*Activity*: Look below for the line containing "N_BRANCHES = 3"; write out that line and each one after it to the end, exactly, and nothing else.
**** The data
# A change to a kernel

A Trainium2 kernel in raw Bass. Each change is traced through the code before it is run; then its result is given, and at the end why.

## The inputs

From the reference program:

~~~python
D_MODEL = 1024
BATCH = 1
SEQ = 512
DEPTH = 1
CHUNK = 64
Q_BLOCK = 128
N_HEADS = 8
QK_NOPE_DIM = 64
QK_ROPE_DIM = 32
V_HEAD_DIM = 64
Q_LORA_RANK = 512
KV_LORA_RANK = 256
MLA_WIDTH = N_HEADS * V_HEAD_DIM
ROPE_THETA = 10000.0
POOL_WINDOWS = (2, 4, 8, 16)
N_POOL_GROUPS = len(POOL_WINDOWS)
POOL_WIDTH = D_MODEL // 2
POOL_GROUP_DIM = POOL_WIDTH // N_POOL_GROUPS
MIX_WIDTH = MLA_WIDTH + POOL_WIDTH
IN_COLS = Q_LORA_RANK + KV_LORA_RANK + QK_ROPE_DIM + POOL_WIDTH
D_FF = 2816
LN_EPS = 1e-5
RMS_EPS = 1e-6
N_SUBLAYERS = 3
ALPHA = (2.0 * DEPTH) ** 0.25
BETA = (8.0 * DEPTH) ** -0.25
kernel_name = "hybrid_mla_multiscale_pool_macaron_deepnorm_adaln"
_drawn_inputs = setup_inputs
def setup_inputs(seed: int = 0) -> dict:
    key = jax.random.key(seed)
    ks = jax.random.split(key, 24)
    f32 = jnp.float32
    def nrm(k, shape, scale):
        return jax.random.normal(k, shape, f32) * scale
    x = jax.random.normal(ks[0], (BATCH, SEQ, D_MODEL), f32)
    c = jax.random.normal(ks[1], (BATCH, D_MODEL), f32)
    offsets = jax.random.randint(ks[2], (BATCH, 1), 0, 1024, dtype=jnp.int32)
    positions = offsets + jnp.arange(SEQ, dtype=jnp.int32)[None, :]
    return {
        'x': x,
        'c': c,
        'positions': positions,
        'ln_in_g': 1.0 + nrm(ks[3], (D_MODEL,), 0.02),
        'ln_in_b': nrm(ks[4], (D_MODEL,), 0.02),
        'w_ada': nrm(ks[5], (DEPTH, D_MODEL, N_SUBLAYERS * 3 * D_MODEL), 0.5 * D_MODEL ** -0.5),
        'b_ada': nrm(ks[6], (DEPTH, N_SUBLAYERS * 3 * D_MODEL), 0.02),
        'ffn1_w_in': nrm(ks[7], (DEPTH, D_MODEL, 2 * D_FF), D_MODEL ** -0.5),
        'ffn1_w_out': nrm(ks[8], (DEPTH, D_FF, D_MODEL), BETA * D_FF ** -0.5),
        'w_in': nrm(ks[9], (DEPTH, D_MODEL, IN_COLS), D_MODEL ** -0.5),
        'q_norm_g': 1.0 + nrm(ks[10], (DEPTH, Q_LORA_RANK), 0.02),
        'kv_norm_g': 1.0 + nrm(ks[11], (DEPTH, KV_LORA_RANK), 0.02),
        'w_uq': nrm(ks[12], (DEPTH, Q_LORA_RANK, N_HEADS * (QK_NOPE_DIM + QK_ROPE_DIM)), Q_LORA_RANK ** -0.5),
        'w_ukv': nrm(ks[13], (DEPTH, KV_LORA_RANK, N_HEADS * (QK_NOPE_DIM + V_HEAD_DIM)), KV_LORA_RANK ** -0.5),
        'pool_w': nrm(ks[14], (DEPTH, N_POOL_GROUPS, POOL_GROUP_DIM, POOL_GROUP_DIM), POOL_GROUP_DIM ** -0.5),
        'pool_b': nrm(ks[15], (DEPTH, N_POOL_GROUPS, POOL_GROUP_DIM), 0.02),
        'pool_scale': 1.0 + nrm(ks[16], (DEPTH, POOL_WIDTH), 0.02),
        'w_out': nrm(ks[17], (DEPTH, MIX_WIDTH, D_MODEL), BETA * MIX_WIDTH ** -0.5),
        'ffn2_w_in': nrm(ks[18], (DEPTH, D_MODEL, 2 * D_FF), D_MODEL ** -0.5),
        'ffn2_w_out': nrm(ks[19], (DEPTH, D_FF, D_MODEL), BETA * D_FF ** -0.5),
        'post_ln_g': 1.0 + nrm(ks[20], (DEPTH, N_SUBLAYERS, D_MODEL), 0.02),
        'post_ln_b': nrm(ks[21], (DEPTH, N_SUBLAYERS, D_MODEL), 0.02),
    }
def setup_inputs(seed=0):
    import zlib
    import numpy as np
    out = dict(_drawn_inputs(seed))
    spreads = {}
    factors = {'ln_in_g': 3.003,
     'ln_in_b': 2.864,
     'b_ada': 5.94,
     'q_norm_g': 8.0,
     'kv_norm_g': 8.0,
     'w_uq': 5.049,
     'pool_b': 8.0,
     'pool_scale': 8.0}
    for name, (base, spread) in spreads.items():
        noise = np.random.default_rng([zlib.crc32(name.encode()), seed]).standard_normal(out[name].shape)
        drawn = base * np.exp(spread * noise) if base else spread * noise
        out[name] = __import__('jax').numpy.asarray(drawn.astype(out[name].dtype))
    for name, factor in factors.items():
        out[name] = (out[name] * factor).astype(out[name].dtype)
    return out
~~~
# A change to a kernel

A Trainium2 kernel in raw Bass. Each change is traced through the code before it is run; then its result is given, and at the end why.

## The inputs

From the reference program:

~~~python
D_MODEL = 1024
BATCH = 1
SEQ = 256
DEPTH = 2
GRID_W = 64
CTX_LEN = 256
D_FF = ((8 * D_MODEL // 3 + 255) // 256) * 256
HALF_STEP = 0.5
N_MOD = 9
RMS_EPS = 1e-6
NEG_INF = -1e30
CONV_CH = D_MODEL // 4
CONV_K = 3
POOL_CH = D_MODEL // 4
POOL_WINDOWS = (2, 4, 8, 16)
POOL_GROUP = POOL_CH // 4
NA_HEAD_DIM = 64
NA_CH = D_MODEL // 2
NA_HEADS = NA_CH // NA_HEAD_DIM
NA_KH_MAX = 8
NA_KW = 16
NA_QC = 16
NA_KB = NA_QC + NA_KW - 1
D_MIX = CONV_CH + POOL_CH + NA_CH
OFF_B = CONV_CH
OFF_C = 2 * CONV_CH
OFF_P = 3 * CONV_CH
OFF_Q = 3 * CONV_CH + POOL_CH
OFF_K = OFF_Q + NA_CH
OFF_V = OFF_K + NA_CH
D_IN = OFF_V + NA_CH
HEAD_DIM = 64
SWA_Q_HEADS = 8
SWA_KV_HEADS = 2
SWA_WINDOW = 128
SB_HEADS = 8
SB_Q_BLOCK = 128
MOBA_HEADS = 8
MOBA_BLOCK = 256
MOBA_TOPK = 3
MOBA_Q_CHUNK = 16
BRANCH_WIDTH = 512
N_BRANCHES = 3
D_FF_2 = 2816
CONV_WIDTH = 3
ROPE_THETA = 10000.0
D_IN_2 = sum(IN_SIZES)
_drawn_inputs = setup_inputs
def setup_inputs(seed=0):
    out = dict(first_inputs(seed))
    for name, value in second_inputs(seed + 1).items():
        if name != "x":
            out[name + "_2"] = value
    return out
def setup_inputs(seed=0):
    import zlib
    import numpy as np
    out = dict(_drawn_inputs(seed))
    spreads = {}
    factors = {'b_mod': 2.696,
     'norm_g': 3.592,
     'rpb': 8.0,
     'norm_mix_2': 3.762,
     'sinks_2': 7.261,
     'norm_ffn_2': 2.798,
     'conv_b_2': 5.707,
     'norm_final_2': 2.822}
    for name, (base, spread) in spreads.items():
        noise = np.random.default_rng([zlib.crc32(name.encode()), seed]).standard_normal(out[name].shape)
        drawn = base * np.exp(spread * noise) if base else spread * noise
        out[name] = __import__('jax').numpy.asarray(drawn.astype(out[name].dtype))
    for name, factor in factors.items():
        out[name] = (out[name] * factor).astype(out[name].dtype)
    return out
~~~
********
*Your solution*:
N_BRANCHES = 3
D_FF_2 = 2816
CONV_WIDTH = 3
ROPE_THETA = 10000.0
D_IN_2 = sum(IN_SIZES)
_drawn_inputs = setup_inputs
def setup_inputs(seed=0):
    out = dict(first_inputs(seed))
    for name, value in second_inputs(seed + 1).items():
        if name != "x":
            out[name + "_2"] = value
    return out
def setup_inputs(seed=0):
    import zlib
    import numpy as np
    out = dict(_drawn_inputs(seed))
    spreads = {}
    factors = {'b_mod': 2.696,
     'norm_g': 3.592,
     'rpb': 8.0,
     'norm_mix_2': 3.762,
     'sinks_2': 7.261,
     'norm_ffn_2': 2.798,
     'conv_b_2': 5.707,
     'norm_final_2': 2.822}
    for name, (base, spread) in spreads.items():
        noise = np.random.default_rng([zlib.crc32(name.encode()), seed]).standard_normal(out[name].shape)
        drawn = base * np.exp(spread * noise) if base else spread * noise
        out[name] = __import__('jax').numpy.asarray(drawn.astype(out[name].dtype))
    for name, factor in factors.items():
        out[name] = (out[name] * factor).astype(out[name].dtype)
    return out
~~~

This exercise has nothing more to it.